*AIM OF THE EXERCISE*: From the records, pick out and copy each line containing "inside".

[Opening EXERCISE MATERIAL section]

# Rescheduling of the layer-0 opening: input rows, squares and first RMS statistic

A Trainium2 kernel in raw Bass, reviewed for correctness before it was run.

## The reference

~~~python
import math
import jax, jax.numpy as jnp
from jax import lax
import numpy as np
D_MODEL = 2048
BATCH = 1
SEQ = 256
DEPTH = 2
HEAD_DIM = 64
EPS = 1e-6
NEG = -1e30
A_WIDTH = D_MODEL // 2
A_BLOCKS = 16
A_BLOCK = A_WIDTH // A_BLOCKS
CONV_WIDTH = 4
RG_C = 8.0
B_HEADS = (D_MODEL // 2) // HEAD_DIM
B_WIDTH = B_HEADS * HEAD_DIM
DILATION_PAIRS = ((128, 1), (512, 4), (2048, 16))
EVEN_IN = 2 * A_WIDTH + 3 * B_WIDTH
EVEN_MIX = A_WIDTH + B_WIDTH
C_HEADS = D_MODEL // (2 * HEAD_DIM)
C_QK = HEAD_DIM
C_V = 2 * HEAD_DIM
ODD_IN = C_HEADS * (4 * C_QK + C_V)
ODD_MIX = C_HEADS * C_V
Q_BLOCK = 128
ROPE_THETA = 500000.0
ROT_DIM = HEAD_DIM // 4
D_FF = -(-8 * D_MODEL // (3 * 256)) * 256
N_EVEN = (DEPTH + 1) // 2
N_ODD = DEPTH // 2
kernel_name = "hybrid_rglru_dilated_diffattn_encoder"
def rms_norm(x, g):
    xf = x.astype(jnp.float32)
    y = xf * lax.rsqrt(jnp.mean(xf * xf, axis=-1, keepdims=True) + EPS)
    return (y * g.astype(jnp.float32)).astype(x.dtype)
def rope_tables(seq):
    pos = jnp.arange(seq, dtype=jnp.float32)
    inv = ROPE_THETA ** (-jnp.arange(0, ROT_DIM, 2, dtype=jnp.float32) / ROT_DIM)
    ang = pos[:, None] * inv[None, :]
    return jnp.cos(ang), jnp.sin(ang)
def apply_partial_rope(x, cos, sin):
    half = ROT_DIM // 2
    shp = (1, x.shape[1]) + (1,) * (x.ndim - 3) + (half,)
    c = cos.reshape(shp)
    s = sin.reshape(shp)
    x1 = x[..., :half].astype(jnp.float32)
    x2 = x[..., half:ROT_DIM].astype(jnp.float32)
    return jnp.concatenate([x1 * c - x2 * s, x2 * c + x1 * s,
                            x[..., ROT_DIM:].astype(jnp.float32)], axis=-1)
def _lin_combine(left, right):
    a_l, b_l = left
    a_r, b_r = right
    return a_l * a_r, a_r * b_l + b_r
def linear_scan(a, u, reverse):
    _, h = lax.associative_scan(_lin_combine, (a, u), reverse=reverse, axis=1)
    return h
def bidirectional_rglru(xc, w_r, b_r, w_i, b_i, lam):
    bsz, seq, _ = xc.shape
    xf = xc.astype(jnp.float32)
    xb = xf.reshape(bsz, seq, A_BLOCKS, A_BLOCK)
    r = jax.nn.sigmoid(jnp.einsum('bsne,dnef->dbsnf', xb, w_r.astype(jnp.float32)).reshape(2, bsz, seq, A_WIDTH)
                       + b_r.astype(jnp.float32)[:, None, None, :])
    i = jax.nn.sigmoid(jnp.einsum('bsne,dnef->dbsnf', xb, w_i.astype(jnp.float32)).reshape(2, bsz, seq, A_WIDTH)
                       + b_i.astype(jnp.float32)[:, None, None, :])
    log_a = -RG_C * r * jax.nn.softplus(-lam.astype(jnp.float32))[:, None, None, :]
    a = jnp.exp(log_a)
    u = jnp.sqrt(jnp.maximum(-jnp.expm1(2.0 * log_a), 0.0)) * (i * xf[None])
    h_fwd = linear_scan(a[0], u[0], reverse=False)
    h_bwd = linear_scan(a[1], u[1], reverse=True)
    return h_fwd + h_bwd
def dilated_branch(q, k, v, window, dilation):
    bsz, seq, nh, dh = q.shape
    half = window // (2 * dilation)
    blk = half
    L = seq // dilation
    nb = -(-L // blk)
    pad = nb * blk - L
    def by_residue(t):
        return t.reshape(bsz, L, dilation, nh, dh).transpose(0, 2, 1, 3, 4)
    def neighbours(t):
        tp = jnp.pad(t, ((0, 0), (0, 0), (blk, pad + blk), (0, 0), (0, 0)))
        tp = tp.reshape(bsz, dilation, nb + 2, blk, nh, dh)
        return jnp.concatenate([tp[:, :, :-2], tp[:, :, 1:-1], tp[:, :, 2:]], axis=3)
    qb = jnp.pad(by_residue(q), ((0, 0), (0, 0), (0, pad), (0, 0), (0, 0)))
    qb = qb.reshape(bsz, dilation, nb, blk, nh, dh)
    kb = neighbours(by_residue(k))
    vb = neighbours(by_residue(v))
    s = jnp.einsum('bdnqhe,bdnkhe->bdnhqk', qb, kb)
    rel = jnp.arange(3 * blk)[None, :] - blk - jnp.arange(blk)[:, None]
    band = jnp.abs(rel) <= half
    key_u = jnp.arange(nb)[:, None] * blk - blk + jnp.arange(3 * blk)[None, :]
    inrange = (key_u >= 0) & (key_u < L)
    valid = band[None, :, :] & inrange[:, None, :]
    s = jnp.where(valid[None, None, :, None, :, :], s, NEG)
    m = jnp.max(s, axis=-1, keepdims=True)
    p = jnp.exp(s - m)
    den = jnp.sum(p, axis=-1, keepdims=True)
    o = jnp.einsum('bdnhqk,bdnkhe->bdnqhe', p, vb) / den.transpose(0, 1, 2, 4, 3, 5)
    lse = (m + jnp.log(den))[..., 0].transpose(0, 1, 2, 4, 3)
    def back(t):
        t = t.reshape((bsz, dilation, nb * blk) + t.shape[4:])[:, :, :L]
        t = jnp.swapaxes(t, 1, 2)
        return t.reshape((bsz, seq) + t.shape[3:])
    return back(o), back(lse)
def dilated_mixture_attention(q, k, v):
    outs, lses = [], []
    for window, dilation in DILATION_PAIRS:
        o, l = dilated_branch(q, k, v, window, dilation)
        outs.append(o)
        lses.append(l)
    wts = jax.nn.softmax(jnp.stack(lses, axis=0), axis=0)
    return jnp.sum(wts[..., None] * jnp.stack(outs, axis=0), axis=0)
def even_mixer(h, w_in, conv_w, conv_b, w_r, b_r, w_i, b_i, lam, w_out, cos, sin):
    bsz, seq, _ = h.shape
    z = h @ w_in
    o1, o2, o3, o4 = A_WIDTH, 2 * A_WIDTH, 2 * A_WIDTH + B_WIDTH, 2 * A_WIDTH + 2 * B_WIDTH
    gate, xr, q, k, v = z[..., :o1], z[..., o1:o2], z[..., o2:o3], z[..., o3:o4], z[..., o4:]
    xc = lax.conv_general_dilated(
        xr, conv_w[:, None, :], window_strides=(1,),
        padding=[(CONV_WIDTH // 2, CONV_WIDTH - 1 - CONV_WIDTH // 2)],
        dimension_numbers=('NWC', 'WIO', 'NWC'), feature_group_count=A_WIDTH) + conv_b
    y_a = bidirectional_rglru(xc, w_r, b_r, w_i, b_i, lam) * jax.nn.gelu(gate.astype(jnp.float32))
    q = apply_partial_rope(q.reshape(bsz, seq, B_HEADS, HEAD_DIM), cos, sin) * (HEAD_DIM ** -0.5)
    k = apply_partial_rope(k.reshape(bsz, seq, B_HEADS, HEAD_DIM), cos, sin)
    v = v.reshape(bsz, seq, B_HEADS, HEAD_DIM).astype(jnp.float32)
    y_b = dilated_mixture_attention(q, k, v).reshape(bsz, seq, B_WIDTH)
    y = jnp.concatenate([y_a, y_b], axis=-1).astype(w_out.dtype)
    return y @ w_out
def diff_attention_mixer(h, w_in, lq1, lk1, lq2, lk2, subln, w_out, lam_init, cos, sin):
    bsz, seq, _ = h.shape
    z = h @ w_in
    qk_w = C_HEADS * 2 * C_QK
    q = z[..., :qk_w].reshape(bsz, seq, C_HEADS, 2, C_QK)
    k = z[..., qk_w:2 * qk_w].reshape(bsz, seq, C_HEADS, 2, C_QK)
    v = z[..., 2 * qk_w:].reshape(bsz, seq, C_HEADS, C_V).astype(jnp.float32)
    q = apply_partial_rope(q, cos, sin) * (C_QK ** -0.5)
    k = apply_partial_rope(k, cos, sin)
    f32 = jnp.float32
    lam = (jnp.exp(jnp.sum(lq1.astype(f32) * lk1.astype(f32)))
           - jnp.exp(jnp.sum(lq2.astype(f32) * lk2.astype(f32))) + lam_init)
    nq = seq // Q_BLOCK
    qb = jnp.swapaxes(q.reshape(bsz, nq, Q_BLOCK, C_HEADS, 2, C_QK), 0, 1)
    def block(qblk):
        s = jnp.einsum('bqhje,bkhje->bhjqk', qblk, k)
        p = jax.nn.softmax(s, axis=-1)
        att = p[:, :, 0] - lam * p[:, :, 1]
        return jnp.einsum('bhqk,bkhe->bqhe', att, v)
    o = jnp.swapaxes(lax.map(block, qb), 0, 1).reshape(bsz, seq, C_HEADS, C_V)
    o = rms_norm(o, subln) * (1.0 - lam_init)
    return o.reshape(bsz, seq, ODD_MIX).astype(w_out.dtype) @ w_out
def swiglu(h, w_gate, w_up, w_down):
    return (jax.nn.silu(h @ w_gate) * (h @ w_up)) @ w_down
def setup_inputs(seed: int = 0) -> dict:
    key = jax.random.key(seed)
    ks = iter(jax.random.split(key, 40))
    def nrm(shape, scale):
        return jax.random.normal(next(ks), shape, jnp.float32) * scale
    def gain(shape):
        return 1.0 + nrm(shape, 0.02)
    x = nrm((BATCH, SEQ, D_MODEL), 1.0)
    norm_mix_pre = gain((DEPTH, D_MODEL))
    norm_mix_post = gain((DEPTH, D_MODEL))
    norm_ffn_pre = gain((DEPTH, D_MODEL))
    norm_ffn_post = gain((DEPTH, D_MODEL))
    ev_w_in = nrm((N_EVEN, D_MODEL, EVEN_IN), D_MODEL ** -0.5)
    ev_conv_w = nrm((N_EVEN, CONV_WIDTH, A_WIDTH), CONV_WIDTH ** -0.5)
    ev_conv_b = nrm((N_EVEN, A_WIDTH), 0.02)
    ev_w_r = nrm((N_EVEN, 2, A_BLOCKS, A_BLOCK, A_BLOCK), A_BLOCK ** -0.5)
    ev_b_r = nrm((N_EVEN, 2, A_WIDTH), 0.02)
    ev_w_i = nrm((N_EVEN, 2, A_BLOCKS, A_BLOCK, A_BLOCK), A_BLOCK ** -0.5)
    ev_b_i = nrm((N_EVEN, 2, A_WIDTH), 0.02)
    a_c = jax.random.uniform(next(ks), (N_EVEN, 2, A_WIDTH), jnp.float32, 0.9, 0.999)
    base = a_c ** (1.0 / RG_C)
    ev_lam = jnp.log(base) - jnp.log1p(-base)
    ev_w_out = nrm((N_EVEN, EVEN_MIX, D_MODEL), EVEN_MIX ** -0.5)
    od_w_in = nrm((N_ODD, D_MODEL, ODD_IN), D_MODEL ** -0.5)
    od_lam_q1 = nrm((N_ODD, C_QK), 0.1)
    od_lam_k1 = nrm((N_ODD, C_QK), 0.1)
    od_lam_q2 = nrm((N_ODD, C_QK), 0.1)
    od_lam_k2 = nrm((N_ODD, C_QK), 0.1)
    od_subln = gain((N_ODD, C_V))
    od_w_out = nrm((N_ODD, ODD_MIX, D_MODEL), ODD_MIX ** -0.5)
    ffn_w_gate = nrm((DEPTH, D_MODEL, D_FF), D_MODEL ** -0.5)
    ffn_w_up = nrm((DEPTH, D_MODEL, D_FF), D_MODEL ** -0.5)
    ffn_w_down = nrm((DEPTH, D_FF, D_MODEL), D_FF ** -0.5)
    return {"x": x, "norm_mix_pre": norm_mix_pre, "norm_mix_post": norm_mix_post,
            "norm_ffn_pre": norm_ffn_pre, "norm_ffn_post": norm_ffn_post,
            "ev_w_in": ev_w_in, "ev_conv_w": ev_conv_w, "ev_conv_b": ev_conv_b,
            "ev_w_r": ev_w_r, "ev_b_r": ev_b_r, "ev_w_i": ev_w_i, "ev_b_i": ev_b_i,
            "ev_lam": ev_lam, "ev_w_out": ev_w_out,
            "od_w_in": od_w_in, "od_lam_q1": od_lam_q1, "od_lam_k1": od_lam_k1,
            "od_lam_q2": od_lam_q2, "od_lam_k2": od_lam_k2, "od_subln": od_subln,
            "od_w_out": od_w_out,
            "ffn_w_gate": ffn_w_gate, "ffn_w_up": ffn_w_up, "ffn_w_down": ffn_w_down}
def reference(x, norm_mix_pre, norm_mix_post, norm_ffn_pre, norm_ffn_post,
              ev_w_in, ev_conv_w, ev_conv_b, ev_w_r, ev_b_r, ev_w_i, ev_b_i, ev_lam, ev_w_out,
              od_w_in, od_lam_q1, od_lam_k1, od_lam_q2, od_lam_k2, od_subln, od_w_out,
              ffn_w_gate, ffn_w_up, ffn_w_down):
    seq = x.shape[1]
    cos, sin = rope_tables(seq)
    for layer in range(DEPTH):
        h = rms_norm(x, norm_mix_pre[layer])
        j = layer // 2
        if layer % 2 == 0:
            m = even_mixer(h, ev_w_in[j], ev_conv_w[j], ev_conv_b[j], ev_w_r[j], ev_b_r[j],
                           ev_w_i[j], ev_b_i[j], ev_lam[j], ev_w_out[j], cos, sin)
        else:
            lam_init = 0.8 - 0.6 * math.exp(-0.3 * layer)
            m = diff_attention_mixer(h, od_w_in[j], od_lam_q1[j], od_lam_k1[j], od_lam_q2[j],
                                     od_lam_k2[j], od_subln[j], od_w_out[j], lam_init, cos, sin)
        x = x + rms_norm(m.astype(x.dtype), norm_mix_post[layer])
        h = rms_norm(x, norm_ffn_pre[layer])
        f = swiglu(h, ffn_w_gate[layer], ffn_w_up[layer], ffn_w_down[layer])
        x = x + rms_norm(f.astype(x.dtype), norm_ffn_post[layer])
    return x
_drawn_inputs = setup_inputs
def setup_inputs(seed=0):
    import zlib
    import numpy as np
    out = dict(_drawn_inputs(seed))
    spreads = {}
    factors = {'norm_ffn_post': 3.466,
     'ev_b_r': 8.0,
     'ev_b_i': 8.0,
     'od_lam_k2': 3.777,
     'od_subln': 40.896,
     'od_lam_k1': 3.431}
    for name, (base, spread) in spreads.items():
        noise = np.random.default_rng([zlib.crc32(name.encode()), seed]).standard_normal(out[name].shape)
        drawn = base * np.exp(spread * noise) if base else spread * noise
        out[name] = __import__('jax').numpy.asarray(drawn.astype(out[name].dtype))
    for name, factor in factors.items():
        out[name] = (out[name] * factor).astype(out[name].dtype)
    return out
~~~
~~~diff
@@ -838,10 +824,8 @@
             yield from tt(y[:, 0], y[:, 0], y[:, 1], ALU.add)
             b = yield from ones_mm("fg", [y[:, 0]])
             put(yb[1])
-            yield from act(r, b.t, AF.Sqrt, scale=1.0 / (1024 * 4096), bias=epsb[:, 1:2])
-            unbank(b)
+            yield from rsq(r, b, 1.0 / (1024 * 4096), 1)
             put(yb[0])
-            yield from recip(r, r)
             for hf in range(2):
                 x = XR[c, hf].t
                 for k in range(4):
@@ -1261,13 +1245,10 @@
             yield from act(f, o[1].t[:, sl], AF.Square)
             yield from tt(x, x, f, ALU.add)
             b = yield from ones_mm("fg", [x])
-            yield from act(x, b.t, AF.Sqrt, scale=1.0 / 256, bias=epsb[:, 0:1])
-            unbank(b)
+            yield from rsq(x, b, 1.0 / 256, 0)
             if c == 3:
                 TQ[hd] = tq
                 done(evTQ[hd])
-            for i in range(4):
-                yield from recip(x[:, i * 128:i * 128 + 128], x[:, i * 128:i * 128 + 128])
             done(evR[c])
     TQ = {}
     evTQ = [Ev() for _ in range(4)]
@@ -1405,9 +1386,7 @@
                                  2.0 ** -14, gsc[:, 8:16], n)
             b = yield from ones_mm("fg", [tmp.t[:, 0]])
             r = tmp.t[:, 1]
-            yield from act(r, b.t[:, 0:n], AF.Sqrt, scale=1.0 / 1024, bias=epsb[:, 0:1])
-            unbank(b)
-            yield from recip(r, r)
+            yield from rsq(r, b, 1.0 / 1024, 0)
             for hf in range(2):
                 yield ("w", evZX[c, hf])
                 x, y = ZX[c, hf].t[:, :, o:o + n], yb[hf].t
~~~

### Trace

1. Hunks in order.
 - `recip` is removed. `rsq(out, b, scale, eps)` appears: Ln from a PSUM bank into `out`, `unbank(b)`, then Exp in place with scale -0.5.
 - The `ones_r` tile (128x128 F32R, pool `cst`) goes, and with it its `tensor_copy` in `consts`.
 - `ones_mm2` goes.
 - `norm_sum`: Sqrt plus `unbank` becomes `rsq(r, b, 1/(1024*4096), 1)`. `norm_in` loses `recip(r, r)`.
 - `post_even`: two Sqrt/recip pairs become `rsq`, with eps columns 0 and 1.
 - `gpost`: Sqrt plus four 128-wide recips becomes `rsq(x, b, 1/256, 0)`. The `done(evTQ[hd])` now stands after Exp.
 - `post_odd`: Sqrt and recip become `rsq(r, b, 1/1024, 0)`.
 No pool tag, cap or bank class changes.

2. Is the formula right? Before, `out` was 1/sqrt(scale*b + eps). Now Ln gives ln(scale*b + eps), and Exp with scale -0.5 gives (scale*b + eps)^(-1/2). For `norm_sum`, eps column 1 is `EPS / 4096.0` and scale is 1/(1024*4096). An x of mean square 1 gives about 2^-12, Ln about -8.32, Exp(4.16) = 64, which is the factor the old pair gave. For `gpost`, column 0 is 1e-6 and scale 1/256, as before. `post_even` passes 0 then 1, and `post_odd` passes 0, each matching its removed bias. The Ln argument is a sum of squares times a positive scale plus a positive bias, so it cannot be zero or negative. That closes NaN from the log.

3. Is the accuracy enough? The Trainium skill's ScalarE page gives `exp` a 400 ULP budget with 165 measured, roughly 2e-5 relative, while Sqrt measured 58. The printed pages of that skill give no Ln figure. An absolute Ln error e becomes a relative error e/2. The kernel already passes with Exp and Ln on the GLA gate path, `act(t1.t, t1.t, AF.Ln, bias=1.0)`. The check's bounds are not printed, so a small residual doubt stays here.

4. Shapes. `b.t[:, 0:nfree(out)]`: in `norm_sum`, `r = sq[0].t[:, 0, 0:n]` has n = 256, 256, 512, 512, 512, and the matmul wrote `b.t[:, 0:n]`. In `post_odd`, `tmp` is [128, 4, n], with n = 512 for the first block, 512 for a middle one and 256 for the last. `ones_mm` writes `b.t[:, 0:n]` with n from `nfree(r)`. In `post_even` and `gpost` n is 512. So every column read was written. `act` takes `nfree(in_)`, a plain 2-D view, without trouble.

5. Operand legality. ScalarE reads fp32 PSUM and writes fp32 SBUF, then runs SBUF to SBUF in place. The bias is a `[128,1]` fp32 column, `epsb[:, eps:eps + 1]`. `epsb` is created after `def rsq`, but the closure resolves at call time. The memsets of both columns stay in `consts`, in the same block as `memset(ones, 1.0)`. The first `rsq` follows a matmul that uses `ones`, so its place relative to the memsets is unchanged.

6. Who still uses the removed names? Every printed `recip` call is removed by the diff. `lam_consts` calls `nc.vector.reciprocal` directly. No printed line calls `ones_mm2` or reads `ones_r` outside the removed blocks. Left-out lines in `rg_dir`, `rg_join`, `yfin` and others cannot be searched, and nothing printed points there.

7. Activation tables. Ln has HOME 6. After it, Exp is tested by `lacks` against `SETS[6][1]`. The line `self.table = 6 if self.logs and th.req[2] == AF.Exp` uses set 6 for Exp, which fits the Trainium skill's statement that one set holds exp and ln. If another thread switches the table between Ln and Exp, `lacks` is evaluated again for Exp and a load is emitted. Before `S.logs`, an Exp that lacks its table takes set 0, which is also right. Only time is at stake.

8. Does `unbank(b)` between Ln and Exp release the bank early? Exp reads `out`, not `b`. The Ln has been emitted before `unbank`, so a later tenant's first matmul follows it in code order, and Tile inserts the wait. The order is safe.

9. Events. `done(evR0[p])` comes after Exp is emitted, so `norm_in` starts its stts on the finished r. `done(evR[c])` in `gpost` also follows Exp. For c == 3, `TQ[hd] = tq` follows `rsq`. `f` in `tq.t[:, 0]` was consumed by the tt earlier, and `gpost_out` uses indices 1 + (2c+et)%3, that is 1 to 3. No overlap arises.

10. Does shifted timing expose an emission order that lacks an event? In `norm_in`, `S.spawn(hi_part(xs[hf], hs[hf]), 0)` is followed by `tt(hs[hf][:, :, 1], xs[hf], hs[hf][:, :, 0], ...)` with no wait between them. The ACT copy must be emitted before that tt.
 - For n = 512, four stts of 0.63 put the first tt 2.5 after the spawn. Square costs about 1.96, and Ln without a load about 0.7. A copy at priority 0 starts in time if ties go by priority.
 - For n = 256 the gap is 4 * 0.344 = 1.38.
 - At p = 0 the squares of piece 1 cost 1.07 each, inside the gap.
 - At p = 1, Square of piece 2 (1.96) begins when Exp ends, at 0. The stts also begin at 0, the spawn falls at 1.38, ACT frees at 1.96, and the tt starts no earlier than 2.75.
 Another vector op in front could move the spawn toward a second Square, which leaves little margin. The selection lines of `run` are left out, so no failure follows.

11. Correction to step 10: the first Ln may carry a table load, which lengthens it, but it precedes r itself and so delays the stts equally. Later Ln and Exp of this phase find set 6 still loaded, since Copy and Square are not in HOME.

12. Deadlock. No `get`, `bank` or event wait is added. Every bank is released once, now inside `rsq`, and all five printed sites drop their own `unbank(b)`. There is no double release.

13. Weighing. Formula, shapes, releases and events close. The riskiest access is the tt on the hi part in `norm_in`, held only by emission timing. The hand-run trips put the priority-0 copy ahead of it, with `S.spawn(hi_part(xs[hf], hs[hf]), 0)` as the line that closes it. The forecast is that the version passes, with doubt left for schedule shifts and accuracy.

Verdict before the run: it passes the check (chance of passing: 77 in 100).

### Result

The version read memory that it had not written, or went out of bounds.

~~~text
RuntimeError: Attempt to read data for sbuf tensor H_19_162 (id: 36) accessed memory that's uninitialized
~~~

[Closing EXERCISE MATERIAL section]

*WORKED SOLUTION*:
 - At p = 0 the squares of piece 1 cost 1.07 each, inside the gap.
12. Deadlock. No `get`, `bank` or event wait is added. Every bank is released once, now inside `rsq`, and all five printed sites drop their own `unbank(b)`. There is no double release.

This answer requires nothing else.